(Stored entries)
┄┄┄┄┄┄
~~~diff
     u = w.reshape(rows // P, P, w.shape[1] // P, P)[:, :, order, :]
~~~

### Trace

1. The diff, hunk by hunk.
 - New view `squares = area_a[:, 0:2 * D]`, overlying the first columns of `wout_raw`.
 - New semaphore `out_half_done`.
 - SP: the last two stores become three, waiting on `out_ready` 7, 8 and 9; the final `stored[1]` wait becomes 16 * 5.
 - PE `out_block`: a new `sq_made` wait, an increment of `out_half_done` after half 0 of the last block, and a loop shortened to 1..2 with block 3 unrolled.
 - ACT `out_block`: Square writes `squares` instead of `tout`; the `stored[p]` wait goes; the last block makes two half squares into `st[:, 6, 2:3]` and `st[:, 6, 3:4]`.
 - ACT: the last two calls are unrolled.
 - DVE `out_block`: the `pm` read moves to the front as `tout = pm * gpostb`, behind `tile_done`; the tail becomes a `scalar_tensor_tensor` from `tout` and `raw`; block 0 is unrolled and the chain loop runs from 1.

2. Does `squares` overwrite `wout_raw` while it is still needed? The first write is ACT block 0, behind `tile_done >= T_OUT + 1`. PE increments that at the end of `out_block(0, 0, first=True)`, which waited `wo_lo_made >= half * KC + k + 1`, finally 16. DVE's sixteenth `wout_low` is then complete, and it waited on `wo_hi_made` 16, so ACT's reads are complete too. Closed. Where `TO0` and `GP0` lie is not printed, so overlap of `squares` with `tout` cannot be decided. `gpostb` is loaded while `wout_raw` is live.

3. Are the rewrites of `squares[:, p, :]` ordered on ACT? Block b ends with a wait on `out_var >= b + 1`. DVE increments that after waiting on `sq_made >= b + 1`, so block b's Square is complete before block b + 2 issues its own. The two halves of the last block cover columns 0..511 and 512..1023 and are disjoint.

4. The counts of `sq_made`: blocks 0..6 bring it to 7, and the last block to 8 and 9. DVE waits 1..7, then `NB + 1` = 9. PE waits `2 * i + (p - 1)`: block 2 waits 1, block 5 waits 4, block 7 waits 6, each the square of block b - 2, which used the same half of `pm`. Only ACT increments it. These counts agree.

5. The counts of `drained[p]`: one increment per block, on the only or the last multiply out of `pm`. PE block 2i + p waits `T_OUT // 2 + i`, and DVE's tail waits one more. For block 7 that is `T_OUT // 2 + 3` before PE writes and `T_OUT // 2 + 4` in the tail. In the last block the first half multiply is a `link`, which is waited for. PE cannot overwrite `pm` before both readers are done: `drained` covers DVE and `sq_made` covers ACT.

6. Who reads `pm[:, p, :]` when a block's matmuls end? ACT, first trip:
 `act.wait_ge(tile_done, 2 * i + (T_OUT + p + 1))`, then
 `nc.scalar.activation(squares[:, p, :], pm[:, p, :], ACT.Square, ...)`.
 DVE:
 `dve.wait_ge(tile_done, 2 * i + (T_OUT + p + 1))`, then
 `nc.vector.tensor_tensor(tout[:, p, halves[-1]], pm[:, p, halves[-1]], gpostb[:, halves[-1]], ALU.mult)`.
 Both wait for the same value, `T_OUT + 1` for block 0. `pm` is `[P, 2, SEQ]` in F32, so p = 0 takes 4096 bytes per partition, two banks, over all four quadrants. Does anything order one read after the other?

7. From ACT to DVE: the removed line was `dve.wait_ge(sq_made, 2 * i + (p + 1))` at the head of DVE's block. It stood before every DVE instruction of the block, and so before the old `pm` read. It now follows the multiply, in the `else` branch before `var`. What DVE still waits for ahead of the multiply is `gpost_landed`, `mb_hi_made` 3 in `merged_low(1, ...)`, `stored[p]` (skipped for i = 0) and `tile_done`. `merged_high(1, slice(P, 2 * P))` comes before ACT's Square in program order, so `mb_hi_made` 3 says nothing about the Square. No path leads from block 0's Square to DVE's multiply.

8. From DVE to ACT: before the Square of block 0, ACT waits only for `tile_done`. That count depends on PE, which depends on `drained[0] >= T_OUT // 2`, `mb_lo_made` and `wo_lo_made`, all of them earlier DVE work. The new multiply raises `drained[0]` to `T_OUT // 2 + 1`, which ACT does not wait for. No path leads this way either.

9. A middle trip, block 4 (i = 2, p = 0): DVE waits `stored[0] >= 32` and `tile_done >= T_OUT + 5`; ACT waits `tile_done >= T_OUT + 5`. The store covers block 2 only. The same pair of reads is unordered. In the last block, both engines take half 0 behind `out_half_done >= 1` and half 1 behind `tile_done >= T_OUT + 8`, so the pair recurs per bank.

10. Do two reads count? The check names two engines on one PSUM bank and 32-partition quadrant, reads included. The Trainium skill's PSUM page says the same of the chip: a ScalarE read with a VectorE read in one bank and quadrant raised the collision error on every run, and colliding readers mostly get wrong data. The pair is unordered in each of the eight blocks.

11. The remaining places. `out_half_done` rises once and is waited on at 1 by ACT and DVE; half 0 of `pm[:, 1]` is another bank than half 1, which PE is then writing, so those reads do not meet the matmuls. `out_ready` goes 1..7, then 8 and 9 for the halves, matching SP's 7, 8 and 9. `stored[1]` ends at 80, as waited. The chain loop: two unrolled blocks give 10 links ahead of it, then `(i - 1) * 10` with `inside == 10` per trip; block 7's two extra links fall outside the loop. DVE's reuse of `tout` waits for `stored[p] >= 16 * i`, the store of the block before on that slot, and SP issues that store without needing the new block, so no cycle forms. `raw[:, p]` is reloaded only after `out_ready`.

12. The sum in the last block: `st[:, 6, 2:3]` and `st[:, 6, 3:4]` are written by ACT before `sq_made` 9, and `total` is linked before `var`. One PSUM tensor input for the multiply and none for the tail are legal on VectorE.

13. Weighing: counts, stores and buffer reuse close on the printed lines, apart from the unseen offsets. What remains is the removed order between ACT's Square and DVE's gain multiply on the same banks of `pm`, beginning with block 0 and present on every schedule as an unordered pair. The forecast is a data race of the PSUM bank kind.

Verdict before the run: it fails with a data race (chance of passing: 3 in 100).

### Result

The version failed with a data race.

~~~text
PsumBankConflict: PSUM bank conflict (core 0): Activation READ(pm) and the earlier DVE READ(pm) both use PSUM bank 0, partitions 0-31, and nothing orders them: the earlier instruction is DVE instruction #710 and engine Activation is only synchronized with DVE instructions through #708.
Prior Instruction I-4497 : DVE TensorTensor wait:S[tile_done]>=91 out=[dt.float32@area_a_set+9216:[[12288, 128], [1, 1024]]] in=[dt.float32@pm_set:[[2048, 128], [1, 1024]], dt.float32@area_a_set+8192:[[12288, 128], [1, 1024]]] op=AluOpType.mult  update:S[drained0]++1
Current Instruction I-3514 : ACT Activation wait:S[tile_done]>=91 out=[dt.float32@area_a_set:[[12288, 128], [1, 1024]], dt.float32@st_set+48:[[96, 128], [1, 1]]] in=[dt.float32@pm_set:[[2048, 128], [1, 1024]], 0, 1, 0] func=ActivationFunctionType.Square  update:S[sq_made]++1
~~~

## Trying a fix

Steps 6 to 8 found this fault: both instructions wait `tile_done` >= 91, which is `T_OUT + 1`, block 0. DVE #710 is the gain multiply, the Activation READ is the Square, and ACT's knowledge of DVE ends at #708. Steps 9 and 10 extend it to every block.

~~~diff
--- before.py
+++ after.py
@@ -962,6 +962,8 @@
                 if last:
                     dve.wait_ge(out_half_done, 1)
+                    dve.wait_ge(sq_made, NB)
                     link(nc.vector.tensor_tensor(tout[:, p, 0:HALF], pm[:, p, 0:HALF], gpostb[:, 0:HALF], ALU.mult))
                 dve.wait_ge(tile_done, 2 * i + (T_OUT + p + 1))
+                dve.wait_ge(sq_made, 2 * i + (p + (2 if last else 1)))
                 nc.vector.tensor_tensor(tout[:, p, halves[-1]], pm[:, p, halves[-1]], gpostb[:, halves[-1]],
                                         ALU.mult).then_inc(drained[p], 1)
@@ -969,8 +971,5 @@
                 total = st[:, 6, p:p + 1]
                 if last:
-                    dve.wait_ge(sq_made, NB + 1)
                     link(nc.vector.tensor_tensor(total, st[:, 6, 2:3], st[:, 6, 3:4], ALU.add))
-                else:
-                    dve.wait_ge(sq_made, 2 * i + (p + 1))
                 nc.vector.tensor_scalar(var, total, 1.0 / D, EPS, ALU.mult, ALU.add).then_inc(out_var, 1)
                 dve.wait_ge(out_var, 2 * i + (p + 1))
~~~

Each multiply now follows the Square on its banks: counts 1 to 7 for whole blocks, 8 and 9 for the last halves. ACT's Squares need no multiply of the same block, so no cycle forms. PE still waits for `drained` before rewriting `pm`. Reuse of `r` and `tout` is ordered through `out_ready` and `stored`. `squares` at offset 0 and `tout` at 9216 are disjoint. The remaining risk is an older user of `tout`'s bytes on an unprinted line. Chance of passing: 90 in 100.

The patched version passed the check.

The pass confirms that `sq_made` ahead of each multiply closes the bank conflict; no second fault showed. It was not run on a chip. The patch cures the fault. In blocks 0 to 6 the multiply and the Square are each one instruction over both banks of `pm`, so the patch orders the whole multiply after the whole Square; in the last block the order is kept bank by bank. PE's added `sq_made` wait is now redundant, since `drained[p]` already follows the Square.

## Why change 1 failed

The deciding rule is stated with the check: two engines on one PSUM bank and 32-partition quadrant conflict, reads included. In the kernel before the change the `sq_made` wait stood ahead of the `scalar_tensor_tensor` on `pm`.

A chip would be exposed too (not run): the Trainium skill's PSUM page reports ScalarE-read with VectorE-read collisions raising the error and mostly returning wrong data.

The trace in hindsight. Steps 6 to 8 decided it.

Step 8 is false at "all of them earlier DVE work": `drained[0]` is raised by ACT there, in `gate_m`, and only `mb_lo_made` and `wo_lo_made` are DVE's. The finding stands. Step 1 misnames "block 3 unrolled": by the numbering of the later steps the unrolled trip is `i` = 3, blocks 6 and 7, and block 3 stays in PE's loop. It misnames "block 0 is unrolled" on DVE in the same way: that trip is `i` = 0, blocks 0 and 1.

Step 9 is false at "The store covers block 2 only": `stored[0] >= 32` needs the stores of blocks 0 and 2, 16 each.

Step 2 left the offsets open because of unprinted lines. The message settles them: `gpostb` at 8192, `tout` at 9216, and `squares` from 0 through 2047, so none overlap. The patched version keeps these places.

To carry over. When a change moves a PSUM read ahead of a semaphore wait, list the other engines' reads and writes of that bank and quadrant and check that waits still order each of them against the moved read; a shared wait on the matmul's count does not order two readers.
┄┄┄┄┄┄
* Task details: Restate verbatim the first line above and all lines after it through the line containing "while it is"; omit the rest.

* Output for this task:
~~~diff
     u = w.reshape(rows // P, P, w.shape[1] // P, P)[:, :, order, :]
~~~

### Trace

1. The diff, hunk by hunk.
 - New view `squares = area_a[:, 0:2 * D]`, overlying the first columns of `wout_raw`.
 - New semaphore `out_half_done`.
 - SP: the last two stores become three, waiting on `out_ready` 7, 8 and 9; the final `stored[1]` wait becomes 16 * 5.
 - PE `out_block`: a new `sq_made` wait, an increment of `out_half_done` after half 0 of the last block, and a loop shortened to 1..2 with block 3 unrolled.
 - ACT `out_block`: Square writes `squares` instead of `tout`; the `stored[p]` wait goes; the last block makes two half squares into `st[:, 6, 2:3]` and `st[:, 6, 3:4]`.
 - ACT: the last two calls are unrolled.
 - DVE `out_block`: the `pm` read moves to the front as `tout = pm * gpostb`, behind `tile_done`; the tail becomes a `scalar_tensor_tensor` from `tout` and `raw`; block 0 is unrolled and the chain loop runs from 1.

2. Does `squares` overwrite `wout_raw` while it is still needed? The first write is ACT block 0, behind `tile_done >= T_OUT + 1`. PE increments that at the end of `out_block(0, 0, first=True)`, which waited `wo_lo_made >= half * KC + k + 1`, finally 16. DVE's sixteenth `wout_low` is then complete, and it waited on `wo_hi_made` 16, so ACT's reads are complete too. Closed. Where `TO0` and `GP0` lie is not printed, so overlap of `squares` with `tout` cannot be decided. `gpostb` is loaded while `wout_raw` is live.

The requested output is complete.